Data excerpts:
╭──

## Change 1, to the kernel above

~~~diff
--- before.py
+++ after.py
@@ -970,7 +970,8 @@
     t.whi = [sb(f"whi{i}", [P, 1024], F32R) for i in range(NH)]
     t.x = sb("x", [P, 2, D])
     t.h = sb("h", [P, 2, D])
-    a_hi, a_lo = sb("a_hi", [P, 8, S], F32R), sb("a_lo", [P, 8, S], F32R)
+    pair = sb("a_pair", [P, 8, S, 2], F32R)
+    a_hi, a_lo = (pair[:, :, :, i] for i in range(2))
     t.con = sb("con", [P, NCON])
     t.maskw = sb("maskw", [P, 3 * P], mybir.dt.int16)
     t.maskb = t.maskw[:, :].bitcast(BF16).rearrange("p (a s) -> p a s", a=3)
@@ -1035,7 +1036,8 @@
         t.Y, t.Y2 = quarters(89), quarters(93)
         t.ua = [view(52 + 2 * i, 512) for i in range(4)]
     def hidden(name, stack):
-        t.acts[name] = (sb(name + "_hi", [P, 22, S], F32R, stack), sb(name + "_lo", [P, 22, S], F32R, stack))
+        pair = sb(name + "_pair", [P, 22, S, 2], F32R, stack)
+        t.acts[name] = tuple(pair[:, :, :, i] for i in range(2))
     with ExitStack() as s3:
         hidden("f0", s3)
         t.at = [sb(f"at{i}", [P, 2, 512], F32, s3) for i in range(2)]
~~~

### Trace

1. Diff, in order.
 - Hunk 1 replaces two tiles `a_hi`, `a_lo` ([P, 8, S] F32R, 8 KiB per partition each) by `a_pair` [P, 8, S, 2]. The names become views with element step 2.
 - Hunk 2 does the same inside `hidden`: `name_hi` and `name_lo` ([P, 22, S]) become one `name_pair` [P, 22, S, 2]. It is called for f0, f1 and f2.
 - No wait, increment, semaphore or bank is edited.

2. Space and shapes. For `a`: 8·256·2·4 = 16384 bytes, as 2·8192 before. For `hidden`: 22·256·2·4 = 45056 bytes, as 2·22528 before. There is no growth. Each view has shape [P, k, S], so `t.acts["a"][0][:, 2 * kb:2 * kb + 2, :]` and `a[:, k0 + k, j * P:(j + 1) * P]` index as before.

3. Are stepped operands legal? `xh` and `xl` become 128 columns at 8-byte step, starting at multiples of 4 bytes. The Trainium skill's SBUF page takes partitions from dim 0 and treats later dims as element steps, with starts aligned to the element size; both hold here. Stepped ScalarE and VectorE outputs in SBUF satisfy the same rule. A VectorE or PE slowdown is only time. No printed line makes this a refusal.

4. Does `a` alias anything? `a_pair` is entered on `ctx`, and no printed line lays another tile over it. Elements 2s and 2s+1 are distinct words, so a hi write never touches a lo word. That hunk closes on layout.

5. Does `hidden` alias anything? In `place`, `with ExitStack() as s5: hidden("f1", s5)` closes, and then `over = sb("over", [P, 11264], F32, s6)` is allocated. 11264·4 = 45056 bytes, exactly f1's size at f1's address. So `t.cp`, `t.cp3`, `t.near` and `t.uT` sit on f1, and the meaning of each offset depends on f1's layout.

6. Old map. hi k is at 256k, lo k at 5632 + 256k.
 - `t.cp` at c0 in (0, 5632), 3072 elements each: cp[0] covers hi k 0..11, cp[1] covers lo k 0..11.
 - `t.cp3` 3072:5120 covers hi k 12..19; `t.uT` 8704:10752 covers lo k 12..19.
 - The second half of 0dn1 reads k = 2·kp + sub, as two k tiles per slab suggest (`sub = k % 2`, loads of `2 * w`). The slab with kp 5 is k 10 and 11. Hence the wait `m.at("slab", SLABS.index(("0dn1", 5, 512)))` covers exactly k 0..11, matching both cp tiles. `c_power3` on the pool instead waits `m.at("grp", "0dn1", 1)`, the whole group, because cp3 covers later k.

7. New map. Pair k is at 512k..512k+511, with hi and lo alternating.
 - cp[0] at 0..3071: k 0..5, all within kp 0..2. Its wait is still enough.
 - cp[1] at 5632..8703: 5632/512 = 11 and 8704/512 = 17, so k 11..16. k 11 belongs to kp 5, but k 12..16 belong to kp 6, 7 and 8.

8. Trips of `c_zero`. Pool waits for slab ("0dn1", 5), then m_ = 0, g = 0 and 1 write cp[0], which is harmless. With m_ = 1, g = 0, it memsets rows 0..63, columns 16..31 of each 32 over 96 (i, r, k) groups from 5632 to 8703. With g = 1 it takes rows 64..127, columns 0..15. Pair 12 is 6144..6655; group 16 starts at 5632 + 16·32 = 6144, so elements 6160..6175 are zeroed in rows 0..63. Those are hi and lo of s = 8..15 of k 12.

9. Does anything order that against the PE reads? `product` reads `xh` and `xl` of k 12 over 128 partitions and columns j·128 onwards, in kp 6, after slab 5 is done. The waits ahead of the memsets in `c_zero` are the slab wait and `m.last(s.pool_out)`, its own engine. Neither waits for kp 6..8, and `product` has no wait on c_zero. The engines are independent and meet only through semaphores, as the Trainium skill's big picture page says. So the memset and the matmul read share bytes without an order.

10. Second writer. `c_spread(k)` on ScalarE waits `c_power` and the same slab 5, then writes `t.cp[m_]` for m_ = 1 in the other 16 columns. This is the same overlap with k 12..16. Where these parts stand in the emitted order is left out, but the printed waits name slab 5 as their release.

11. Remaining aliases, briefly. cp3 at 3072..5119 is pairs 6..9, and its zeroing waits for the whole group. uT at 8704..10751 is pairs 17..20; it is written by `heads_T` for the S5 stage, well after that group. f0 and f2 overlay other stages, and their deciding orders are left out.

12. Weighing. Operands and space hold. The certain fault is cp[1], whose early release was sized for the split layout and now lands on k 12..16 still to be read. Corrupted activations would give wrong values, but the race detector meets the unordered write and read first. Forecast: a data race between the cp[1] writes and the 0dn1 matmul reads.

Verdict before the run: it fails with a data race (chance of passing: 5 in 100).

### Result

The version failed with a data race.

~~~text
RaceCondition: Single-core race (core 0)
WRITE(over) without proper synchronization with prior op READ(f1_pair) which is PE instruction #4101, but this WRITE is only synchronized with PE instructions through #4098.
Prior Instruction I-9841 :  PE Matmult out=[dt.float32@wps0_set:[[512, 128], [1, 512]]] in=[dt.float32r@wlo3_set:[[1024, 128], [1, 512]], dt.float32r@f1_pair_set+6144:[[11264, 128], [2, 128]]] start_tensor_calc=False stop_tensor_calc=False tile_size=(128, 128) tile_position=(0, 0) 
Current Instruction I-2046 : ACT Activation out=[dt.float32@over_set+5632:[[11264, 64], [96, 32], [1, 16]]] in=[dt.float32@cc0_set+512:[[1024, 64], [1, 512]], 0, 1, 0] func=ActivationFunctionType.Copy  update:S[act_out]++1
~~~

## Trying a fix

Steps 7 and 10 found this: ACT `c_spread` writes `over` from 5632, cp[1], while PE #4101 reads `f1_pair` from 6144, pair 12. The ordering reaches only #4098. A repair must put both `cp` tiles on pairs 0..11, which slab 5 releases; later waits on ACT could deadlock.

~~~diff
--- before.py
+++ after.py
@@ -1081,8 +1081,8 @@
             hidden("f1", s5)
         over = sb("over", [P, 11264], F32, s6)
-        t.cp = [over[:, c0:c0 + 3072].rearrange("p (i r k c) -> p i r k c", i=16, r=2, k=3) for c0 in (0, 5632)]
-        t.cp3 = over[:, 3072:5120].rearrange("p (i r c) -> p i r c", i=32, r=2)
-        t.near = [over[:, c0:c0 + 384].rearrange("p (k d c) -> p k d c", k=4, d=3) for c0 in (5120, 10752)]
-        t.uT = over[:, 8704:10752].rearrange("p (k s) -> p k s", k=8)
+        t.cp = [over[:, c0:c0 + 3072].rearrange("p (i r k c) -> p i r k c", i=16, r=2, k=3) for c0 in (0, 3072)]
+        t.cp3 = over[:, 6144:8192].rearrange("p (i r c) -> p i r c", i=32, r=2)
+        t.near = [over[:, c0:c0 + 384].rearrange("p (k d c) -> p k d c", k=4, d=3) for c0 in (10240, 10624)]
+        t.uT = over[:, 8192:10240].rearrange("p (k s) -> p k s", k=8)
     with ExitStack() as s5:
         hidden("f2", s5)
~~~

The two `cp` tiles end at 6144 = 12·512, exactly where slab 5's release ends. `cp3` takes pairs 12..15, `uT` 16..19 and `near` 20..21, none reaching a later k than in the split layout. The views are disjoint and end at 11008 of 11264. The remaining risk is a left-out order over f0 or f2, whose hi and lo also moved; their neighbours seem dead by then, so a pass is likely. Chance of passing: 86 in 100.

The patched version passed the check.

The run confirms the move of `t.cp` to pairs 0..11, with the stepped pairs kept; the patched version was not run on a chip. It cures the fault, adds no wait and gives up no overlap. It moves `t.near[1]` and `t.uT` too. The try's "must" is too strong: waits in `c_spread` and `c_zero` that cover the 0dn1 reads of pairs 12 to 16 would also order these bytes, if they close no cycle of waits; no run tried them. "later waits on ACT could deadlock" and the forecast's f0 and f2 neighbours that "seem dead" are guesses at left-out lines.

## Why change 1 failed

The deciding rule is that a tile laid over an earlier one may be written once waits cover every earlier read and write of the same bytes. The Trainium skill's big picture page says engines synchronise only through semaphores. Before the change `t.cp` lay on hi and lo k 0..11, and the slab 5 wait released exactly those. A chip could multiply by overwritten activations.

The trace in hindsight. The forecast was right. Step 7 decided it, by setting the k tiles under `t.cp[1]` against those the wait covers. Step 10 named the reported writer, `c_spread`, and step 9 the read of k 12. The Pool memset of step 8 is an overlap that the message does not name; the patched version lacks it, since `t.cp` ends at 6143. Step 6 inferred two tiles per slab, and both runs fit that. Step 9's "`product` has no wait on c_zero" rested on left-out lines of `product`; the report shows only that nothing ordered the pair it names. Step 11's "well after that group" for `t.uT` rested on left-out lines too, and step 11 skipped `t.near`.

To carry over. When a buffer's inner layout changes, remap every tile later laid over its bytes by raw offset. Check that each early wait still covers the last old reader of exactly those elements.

╰──

Problem: From the records above, transcribe exactly the run of lines that opens with the line holding "i in range(NH)]" and closes with the line holding "2. Space and", both included.

Result of the exercise:
     t.whi = [sb(f"whi{i}", [P, 1024], F32R) for i in range(NH)]
     t.x = sb("x", [P, 2, D])
     t.h = sb("h", [P, 2, D])
-    a_hi, a_lo = sb("a_hi", [P, 8, S], F32R), sb("a_lo", [P, 8, S], F32R)
+    pair = sb("a_pair", [P, 8, S, 2], F32R)
+    a_hi, a_lo = (pair[:, :, :, i] for i in range(2))
     t.con = sb("con", [P, NCON])
     t.maskw = sb("maskw", [P, 3 * P], mybir.dt.int16)
     t.maskb = t.maskw[:, :].bitcast(BF16).rearrange("p (a s) -> p a s", a=3)
@@ -1035,7 +1036,8 @@
         t.Y, t.Y2 = quarters(89), quarters(93)
         t.ua = [view(52 + 2 * i, 512) for i in range(4)]
     def hidden(name, stack):
-        t.acts[name] = (sb(name + "_hi", [P, 22, S], F32R, stack), sb(name + "_lo", [P, 22, S], F32R, stack))
+        pair = sb(name + "_pair", [P, 22, S, 2], F32R, stack)
+        t.acts[name] = tuple(pair[:, :, :, i] for i in range(2))
     with ExitStack() as s3:
         hidden("f0", s3)
         t.at = [sb(f"at{i}", [P, 2, 512], F32, s3) for i in range(2)]
~~~

### Trace

1. Diff, in order.
 - Hunk 1 replaces two tiles `a_hi`, `a_lo` ([P, 8, S] F32R, 8 KiB per partition each) by `a_pair` [P, 8, S, 2]. The names become views with element step 2.
 - Hunk 2 does the same inside `hidden`: `name_hi` and `name_lo` ([P, 22, S]) become one `name_pair` [P, 22, S, 2]. It is called for f0, f1 and f2.
 - No wait, increment, semaphore or bank is edited.

2. Space and shapes. For `a`: 8·256·2·4 = 16384 bytes, as 2·8192 before. For `hidden`: 22·256·2·4 = 45056 bytes, as 2·22528 before. There is no growth. Each view has shape [P, k, S], so `t.acts["a"][0][:, 2 * kb:2 * kb + 2, :]` and `a[:, k0 + k, j * P:(j + 1) * P]` index as before.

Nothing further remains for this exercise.